PROBLEM => Find every line in the records below that holds the word "pairs", and copy it out.

Stored data:
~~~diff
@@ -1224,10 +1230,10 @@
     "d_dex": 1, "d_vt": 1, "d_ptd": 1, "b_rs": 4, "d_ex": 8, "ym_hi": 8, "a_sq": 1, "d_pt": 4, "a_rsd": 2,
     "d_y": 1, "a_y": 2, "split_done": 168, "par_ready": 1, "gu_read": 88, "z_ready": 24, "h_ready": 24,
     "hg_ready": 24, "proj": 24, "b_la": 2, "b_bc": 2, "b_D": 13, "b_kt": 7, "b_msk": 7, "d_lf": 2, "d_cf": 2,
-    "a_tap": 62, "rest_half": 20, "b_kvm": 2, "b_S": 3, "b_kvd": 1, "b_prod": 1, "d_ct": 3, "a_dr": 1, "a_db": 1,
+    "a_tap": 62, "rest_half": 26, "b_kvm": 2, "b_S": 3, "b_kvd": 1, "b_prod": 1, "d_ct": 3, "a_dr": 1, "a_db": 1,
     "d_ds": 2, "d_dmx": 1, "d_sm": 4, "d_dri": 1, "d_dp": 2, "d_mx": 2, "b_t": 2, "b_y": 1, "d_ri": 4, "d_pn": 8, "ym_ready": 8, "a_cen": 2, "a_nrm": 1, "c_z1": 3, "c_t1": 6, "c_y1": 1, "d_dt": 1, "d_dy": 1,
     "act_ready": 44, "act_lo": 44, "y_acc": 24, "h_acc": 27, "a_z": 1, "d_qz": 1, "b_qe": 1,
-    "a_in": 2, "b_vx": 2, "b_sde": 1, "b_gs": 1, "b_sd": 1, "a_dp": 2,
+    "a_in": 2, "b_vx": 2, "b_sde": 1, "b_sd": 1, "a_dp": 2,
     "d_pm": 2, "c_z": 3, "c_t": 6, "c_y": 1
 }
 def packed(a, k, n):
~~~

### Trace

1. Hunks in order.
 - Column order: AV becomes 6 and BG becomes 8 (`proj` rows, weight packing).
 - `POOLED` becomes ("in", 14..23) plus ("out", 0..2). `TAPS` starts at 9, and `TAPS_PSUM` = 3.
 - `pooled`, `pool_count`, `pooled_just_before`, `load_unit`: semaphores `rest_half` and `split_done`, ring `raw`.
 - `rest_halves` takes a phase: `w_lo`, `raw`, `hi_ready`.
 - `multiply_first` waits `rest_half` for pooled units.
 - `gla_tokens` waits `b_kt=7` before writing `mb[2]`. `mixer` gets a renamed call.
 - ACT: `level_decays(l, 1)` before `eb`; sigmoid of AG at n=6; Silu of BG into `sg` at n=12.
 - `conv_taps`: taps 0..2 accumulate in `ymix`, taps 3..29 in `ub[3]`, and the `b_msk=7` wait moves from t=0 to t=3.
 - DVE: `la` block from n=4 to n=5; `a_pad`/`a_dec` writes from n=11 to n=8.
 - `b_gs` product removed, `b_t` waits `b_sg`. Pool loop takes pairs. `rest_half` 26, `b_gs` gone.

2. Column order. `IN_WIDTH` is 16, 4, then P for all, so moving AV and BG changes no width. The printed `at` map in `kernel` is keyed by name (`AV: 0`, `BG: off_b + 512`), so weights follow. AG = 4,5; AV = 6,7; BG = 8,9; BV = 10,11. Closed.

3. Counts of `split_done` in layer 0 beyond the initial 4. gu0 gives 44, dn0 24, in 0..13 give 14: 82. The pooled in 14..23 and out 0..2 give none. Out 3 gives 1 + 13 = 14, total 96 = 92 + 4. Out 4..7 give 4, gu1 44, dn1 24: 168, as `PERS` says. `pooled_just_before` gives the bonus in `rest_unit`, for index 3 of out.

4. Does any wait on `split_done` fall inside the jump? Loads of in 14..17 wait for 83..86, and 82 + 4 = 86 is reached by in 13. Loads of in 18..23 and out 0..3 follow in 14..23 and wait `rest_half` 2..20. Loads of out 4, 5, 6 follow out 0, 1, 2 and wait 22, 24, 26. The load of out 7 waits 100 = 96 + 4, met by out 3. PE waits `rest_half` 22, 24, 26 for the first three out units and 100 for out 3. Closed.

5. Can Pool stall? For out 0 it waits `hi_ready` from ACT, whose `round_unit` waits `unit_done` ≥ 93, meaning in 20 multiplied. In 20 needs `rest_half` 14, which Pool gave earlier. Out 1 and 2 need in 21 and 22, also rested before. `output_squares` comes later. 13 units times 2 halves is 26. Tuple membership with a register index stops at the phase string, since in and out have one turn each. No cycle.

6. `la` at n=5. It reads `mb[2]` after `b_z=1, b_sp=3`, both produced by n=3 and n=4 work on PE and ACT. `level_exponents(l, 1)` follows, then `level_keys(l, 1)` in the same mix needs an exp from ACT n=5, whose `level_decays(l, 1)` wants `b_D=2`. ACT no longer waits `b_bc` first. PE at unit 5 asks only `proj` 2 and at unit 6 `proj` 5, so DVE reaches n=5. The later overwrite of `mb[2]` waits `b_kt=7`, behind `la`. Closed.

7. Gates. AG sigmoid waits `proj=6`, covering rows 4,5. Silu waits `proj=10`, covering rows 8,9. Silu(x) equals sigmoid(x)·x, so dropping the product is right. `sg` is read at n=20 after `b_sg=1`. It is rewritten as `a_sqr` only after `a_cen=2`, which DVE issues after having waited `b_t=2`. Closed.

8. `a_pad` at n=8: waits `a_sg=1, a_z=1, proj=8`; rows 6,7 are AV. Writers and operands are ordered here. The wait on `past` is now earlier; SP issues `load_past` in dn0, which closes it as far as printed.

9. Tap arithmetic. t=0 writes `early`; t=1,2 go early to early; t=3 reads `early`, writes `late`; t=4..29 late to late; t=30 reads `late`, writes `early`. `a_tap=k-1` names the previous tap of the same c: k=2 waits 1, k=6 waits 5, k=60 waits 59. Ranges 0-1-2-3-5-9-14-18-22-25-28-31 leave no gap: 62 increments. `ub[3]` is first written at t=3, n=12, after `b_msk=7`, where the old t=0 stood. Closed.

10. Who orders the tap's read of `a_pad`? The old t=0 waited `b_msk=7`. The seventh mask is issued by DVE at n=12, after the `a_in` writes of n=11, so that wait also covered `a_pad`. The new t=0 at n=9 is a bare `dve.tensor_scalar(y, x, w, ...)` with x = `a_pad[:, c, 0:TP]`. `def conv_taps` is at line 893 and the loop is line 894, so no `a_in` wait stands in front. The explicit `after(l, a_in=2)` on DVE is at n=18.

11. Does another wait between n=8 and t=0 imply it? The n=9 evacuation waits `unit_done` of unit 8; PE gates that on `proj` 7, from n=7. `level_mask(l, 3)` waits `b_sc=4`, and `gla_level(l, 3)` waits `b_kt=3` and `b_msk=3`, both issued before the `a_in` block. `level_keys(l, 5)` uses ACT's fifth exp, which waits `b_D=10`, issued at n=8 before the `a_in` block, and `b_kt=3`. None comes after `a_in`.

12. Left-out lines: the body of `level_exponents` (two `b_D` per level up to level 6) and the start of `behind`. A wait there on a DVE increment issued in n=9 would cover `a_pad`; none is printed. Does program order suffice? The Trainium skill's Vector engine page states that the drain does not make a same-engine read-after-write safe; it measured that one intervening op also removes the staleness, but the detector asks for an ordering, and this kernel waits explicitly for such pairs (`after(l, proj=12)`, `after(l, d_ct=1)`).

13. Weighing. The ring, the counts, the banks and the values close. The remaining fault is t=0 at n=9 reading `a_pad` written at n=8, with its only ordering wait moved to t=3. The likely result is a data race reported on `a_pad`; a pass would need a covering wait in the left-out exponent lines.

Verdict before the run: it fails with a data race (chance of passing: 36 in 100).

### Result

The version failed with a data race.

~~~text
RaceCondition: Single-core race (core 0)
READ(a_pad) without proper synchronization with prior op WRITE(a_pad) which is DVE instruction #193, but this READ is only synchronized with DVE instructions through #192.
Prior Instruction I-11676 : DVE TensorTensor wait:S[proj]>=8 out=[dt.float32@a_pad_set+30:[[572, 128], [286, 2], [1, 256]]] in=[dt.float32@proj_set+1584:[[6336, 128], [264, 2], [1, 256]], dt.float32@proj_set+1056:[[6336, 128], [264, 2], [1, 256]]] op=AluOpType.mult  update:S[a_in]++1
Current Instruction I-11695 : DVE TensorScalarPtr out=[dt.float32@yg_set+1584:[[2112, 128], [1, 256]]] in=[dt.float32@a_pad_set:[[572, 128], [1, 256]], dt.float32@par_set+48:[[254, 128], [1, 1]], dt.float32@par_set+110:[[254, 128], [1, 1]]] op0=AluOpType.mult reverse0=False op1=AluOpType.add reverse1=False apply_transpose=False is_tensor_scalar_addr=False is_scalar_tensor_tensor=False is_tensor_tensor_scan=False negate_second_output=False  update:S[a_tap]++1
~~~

EXERCISE RESULT =>
 - `b_gs` product removed, `b_t` waits `b_sg`. Pool loop takes pairs. `rest_half` 26, `b_gs` gone.
12. Left-out lines: the body of `level_exponents` (two `b_D` per level up to level 6) and the start of `behind`. A wait there on a DVE increment issued in n=9 would cover `a_pad`; none is printed. Does program order suffice? The Trainium skill's Vector engine page states that the drain does not make a same-engine read-after-write safe; it measured that one intervening op also removes the staleness, but the detector asks for an ordering, and this kernel waits explicitly for such pairs (`after(l, proj=12)`, `after(l, d_ct=1)`).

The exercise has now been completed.